- _WHAT TO WORK ON_
Lines to return, exactly: from the line with "- New semaphore" to the line with "It does, in" in the entries below, both included.

- _DATA FOR PROCESSING_

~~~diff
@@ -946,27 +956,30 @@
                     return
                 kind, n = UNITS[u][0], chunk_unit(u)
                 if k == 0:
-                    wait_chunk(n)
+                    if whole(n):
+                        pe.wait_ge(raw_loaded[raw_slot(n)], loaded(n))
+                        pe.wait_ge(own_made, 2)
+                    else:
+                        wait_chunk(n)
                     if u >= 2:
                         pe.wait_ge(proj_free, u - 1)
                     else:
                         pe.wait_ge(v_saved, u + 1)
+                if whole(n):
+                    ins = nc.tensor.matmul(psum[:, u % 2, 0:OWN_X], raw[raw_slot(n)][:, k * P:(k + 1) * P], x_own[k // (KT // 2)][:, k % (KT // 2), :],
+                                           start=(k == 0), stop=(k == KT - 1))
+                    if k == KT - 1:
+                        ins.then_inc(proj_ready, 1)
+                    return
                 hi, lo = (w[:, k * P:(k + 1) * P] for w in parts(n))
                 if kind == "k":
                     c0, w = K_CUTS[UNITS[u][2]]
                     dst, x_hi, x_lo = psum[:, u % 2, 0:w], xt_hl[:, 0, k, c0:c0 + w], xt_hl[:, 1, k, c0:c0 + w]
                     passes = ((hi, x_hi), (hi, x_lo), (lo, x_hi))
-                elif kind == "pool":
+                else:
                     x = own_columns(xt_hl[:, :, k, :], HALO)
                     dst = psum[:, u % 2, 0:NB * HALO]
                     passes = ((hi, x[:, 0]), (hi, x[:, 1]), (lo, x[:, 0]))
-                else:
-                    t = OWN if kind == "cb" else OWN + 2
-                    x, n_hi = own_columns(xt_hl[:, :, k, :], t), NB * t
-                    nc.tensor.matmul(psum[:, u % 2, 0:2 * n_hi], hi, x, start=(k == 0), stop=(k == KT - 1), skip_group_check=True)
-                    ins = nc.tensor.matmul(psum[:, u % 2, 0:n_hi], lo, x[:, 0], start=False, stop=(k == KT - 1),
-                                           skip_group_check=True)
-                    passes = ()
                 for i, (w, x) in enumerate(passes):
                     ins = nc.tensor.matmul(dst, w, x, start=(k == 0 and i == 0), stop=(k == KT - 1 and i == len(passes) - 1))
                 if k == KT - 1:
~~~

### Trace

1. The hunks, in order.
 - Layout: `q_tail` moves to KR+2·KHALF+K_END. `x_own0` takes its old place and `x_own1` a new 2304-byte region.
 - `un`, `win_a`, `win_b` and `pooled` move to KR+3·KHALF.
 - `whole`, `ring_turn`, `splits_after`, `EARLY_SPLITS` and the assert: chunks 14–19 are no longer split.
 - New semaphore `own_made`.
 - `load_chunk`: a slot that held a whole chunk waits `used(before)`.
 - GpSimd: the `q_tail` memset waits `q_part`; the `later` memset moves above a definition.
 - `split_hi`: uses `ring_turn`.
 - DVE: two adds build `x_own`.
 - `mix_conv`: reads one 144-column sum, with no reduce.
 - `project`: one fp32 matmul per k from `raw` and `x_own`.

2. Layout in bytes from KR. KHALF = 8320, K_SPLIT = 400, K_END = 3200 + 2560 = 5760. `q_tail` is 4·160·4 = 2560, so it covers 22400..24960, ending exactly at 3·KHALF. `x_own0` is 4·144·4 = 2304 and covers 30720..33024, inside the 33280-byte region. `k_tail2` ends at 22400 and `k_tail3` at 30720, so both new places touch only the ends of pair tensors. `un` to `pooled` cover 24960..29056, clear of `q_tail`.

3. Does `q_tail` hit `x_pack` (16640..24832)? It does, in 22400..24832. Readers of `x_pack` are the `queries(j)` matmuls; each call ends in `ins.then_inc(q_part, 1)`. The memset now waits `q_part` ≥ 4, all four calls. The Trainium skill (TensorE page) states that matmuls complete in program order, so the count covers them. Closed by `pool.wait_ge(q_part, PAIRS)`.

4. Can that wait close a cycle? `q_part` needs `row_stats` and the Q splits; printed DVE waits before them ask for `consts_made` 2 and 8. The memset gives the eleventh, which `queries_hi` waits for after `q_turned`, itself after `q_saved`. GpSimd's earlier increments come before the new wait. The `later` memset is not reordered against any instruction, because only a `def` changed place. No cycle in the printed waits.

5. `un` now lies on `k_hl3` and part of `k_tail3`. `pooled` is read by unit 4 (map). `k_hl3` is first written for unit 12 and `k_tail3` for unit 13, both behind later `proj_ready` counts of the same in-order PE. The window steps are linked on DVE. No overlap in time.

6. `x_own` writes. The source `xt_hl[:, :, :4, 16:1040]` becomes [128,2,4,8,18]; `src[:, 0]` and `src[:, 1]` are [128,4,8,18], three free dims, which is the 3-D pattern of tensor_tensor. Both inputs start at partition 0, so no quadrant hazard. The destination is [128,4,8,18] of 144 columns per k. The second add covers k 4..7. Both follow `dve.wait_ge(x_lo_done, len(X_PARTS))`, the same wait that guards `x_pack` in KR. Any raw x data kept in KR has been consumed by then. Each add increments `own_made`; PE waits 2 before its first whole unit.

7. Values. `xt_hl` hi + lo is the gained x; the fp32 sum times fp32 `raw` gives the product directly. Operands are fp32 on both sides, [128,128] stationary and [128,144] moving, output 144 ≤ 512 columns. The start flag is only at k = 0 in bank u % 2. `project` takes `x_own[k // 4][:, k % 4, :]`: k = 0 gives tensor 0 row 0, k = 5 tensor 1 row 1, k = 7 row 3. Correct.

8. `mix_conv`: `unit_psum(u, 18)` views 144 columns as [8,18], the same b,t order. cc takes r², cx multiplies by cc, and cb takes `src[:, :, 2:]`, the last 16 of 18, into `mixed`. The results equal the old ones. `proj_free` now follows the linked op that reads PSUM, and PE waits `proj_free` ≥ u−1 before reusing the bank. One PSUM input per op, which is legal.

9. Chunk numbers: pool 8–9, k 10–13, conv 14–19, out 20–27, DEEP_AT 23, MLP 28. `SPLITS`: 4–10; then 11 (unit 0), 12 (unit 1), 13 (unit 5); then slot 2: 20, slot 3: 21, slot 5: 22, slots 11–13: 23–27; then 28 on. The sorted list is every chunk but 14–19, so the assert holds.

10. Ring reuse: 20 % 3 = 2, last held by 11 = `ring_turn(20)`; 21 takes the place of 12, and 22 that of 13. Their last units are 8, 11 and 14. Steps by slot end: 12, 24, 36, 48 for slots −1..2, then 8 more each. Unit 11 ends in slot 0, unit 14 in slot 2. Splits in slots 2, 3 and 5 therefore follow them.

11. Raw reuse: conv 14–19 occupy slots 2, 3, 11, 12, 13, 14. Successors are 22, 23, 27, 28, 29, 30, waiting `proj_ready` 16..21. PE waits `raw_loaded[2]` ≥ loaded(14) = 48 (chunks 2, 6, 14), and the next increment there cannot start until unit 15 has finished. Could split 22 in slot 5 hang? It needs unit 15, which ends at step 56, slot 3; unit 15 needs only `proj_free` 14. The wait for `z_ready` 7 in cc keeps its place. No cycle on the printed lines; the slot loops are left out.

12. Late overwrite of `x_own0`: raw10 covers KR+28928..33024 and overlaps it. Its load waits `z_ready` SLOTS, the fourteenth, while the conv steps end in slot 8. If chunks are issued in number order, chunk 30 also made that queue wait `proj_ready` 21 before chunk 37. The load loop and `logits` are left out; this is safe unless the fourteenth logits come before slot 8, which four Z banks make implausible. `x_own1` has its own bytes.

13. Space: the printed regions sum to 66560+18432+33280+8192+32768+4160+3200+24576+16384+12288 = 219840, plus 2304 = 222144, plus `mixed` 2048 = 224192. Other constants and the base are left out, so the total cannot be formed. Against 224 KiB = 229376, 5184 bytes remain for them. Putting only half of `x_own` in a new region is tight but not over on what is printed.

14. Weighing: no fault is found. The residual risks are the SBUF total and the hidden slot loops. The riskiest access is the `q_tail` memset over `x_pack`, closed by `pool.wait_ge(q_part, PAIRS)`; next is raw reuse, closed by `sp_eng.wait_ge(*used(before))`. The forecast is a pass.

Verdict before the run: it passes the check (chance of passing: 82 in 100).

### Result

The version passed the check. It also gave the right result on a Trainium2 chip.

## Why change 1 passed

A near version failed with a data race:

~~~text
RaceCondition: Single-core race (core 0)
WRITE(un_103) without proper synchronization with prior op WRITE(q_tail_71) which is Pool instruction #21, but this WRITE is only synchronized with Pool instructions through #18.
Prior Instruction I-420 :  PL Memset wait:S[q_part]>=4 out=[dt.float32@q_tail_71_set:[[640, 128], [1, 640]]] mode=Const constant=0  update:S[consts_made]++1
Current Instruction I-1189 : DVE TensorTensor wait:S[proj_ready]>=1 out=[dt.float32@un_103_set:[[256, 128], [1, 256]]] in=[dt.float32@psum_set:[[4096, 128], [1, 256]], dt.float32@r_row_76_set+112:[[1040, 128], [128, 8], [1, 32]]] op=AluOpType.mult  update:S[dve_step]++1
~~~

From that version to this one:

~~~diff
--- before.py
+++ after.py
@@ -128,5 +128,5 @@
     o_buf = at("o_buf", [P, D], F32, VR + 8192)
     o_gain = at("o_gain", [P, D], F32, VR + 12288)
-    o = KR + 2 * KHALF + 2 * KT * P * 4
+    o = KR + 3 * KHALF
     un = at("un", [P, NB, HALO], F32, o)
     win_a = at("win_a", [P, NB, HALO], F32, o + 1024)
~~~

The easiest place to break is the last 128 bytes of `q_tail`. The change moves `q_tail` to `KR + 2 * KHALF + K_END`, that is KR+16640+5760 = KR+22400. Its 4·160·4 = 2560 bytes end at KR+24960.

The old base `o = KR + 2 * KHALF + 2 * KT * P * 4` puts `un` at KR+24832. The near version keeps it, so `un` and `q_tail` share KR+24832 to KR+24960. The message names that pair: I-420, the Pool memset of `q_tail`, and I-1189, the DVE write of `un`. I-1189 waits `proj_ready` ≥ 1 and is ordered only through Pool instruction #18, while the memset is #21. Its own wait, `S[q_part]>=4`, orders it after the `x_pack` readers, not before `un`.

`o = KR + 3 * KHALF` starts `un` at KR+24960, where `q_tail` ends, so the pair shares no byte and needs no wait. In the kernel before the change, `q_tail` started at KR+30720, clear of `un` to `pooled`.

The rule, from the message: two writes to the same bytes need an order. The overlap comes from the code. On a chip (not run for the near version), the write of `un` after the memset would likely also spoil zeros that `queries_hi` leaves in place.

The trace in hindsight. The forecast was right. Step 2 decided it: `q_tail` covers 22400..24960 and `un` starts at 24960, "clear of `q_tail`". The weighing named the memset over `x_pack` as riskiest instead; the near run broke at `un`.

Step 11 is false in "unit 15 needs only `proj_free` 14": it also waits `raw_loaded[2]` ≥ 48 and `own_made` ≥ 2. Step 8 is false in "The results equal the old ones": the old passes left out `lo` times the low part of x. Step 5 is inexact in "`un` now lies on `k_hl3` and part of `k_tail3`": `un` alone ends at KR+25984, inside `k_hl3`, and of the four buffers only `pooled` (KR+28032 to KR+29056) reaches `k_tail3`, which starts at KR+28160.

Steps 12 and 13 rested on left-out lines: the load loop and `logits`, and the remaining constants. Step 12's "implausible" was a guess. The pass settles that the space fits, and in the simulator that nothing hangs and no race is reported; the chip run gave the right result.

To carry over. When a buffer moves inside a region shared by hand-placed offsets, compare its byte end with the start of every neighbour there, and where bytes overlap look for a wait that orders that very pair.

---

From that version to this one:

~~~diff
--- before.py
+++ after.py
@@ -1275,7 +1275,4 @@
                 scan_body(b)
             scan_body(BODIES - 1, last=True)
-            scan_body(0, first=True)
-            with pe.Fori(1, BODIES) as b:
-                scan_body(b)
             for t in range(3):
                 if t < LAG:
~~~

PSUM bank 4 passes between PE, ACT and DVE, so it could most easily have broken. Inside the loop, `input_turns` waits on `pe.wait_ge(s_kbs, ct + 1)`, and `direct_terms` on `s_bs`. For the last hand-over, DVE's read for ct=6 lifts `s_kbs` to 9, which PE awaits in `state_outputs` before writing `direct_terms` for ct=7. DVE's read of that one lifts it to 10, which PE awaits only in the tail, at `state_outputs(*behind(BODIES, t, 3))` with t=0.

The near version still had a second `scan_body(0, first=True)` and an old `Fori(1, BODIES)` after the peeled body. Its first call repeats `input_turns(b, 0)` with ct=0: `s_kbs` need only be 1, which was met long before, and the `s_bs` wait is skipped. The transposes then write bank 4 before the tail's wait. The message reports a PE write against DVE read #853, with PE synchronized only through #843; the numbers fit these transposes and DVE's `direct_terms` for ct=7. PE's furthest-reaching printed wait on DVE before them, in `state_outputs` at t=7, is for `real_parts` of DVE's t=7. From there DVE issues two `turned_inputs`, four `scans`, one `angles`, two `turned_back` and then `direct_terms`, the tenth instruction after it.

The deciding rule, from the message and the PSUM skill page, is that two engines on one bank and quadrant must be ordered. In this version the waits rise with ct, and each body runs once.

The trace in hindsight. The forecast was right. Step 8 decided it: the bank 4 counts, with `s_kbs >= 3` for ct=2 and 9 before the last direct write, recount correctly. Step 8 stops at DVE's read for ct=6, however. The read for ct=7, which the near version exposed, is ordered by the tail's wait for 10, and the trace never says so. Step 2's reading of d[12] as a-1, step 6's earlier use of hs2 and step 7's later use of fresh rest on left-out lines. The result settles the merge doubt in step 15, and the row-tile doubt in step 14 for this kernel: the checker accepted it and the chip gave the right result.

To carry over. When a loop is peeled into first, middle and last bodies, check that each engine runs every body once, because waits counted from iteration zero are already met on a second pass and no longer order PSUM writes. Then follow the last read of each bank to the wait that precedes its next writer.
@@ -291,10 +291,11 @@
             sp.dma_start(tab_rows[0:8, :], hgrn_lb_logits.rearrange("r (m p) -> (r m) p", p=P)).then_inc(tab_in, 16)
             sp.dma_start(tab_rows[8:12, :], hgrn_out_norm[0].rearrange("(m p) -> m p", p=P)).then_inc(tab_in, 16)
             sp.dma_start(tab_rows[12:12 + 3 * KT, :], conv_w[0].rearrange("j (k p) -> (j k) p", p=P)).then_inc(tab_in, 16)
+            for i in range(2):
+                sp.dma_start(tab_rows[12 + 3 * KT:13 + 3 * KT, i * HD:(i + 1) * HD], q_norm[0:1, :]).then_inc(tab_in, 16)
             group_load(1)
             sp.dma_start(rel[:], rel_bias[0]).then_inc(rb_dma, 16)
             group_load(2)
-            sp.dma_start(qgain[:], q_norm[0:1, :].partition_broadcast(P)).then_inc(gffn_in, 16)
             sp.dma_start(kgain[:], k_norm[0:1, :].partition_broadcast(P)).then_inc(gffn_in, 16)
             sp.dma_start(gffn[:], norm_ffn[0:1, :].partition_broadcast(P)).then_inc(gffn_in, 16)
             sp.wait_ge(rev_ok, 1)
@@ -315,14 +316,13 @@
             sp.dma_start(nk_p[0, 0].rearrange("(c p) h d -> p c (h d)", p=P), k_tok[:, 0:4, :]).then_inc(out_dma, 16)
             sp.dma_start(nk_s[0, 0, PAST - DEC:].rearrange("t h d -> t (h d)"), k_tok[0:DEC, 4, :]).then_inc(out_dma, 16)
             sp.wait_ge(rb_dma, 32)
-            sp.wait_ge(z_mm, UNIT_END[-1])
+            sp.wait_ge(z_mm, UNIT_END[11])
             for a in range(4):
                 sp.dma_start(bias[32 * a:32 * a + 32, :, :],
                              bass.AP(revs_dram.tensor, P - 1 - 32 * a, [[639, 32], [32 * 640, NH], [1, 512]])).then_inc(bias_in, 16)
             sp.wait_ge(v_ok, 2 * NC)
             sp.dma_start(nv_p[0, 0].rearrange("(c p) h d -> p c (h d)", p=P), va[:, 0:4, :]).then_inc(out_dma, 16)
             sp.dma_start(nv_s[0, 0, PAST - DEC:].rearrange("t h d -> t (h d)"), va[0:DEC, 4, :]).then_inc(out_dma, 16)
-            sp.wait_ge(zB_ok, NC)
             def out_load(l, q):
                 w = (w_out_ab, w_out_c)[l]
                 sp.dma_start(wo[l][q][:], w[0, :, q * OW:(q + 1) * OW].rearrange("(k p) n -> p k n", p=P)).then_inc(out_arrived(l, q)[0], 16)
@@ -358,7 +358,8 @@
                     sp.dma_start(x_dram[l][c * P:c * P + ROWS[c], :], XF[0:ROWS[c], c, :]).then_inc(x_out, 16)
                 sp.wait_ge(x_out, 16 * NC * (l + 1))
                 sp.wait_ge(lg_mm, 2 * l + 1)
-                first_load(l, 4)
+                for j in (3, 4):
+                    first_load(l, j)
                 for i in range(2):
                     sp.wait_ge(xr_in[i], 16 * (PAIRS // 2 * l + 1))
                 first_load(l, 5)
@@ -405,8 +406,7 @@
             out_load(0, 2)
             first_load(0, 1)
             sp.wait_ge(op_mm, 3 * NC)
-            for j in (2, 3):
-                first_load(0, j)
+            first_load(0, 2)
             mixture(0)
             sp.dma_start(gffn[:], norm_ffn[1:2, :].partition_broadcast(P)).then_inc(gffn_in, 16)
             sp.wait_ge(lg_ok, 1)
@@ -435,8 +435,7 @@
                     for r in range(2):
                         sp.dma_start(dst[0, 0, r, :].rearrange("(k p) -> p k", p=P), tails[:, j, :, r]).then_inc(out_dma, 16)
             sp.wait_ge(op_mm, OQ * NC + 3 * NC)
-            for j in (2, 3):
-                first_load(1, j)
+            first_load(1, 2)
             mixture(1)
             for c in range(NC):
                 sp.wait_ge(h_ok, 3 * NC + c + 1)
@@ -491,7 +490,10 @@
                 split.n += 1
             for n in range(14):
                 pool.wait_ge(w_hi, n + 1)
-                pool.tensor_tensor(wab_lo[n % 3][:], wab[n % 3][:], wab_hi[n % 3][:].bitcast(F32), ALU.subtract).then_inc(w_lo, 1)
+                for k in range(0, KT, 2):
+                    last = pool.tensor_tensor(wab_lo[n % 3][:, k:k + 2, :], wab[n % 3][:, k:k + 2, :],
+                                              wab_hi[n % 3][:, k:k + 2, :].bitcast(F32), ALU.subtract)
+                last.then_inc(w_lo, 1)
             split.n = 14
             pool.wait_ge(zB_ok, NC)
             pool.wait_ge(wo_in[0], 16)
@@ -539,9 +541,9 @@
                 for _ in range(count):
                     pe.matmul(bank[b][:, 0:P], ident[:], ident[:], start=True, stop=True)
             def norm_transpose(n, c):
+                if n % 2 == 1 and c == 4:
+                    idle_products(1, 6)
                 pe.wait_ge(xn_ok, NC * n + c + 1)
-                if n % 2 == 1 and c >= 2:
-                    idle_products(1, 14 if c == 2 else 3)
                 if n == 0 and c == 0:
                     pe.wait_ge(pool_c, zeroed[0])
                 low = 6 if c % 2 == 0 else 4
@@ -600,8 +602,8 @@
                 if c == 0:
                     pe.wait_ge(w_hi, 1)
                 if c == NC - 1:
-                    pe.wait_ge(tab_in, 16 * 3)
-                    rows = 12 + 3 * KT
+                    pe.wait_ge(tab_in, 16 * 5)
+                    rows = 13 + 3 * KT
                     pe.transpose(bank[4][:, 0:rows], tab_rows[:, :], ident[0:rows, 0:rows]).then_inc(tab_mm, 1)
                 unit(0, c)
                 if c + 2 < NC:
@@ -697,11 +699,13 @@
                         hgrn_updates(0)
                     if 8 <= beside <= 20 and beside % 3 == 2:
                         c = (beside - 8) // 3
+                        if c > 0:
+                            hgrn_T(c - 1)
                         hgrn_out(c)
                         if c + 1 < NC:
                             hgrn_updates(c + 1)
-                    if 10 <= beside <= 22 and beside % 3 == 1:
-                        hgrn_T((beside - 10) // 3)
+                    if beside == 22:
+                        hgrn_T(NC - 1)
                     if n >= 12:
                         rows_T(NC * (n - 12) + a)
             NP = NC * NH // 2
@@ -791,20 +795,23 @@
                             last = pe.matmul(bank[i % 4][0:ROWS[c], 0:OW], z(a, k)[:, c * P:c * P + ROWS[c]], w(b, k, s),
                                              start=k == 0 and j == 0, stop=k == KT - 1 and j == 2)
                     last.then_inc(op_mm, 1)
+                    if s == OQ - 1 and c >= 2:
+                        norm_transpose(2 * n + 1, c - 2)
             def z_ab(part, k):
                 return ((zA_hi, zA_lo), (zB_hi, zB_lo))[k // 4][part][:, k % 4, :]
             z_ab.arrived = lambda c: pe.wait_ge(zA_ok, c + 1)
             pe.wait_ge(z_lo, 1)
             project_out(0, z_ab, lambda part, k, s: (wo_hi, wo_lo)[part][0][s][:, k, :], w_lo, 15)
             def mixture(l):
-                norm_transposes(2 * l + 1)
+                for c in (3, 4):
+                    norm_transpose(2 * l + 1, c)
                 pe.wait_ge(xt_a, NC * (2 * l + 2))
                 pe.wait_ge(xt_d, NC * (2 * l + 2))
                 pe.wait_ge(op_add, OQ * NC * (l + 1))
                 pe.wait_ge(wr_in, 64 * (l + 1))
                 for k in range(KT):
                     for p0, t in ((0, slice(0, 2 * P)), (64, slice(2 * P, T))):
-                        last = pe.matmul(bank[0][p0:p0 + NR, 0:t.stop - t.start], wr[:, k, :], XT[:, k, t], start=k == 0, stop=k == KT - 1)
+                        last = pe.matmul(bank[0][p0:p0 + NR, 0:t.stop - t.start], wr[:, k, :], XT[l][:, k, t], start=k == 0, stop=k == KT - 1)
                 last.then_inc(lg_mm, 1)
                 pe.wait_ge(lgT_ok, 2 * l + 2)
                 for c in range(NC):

- _WRITTEN RESPONSE_
 - New semaphore `own_made`.
 - `load_chunk`: a slot that held a whole chunk waits `used(before)`.
 - GpSimd: the `q_tail` memset waits `q_part`; the `later` memset moves above a definition.
 - `split_hi`: uses `ring_turn`.
 - DVE: two adds build `x_own`.
 - `mix_conv`: reads one 144-column sum, with no reduce.
 - `project`: one fp32 matmul per k from `raw` and `x_own`.

2. Layout in bytes from KR. KHALF = 8320, K_SPLIT = 400, K_END = 3200 + 2560 = 5760. `q_tail` is 4·160·4 = 2560, so it covers 22400..24960, ending exactly at 3·KHALF. `x_own0` is 4·144·4 = 2304 and covers 30720..33024, inside the 33280-byte region. `k_tail2` ends at 22400 and `k_tail3` at 30720, so both new places touch only the ends of pair tensors. `un` to `pooled` cover 24960..29056, clear of `q_tail`.

3. Does `q_tail` hit `x_pack` (16640..24832)? It does, in 22400..24832. Readers of `x_pack` are the `queries(j)` matmuls; each call ends in `ins.then_inc(q_part, 1)`. The memset now waits `q_part` ≥ 4, all four calls. The Trainium skill (TensorE page) states that matmuls complete in program order, so the count covers them. Closed by `pool.wait_ge(q_part, PAIRS)`.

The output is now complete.